▶ What is required
Return each line of the listing in which the word "astype" appears.

********

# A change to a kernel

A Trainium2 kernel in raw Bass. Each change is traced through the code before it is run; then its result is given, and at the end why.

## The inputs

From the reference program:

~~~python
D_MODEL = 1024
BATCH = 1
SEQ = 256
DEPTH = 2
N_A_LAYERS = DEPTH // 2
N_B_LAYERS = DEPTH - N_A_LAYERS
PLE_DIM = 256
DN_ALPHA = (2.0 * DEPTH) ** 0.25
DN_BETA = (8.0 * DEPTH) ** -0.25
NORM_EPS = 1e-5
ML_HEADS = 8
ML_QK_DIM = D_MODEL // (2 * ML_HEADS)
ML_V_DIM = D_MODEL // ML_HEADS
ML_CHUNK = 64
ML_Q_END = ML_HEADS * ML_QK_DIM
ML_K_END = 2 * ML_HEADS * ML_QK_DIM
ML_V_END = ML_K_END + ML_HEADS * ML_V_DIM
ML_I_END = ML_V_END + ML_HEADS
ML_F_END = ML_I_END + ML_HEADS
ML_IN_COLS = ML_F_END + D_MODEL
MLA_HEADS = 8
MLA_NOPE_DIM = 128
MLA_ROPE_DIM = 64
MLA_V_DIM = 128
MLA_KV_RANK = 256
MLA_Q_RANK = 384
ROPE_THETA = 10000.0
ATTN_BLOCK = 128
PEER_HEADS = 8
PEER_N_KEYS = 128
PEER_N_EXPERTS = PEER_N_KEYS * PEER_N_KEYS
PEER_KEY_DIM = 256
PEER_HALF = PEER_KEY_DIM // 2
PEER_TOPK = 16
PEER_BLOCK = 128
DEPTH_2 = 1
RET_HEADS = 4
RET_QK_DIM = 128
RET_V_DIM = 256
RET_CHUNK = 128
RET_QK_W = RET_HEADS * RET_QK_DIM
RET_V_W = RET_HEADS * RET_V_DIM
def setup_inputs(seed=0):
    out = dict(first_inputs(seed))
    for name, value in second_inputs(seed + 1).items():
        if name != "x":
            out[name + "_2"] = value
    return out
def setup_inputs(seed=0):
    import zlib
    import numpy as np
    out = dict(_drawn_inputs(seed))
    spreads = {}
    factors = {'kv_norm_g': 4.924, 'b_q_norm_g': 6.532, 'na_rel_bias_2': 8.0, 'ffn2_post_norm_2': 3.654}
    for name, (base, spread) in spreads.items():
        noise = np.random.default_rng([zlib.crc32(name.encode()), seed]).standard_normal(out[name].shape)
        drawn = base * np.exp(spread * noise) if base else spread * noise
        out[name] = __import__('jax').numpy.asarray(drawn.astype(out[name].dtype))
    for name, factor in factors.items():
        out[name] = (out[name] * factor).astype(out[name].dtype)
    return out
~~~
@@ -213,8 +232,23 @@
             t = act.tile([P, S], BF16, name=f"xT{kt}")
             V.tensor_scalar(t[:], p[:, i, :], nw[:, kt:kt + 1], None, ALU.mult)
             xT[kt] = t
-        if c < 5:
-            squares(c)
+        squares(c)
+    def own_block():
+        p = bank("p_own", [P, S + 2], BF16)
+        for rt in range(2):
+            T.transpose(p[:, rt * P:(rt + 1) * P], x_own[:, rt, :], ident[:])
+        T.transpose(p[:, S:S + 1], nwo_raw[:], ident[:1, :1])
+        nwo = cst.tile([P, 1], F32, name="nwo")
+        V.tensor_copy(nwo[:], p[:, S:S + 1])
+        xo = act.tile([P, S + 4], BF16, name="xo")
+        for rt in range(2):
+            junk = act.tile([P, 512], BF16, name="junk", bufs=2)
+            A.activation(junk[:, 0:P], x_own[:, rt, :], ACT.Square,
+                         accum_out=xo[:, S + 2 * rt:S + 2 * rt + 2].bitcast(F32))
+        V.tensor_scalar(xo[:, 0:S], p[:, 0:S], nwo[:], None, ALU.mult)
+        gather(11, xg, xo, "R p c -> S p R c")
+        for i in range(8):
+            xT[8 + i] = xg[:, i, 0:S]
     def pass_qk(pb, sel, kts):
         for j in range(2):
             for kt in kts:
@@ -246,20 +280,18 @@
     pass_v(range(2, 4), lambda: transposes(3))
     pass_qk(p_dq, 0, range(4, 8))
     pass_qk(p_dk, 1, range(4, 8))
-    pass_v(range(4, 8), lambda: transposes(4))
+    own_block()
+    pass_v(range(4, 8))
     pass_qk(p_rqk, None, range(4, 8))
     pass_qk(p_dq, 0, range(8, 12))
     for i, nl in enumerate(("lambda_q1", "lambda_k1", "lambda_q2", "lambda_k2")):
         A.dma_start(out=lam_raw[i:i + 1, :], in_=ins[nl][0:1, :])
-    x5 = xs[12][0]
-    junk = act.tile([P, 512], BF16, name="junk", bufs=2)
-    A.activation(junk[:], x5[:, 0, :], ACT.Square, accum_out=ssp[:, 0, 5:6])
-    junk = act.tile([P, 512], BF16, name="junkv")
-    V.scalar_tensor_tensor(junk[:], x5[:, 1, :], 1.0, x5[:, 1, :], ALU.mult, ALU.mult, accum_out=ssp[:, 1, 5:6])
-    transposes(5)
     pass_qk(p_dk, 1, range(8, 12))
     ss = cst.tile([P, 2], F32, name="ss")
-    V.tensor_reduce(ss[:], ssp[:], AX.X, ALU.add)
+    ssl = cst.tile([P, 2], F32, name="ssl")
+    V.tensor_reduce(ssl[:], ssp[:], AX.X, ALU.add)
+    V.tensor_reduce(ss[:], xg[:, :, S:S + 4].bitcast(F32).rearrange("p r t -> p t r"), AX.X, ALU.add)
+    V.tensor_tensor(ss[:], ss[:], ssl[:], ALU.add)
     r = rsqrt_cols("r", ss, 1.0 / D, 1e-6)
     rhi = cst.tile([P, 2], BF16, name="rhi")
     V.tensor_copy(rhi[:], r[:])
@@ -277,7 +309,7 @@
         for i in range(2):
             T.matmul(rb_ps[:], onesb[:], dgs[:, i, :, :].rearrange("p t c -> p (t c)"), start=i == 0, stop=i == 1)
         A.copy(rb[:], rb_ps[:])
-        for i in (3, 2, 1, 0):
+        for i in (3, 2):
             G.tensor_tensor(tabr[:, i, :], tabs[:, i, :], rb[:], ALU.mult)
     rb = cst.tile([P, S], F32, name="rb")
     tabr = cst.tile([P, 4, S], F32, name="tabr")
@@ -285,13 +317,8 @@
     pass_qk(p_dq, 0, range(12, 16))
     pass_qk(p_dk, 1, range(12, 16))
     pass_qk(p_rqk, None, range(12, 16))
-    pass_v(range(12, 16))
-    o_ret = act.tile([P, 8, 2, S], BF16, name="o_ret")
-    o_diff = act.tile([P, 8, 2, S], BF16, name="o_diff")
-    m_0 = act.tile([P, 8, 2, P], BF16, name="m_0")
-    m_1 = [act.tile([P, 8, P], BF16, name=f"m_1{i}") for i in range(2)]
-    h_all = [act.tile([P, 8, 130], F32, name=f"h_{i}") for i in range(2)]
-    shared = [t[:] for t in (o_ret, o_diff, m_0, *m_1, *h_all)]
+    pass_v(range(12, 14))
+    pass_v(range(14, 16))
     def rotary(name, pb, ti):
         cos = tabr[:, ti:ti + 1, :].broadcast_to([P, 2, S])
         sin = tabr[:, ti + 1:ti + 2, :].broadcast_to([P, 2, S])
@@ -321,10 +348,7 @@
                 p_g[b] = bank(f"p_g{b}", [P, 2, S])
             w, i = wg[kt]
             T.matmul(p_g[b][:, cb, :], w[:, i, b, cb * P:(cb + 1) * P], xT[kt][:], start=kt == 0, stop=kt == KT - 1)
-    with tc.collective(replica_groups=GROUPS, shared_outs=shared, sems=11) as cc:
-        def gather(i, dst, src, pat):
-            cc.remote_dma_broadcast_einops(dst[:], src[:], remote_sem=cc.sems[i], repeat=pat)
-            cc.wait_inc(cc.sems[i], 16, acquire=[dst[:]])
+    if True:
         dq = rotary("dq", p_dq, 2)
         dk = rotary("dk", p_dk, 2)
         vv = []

********

▶ Exercise result
        out[name] = __import__('jax').numpy.asarray(drawn.astype(out[name].dtype))
        out[name] = (out[name] * factor).astype(out[name].dtype)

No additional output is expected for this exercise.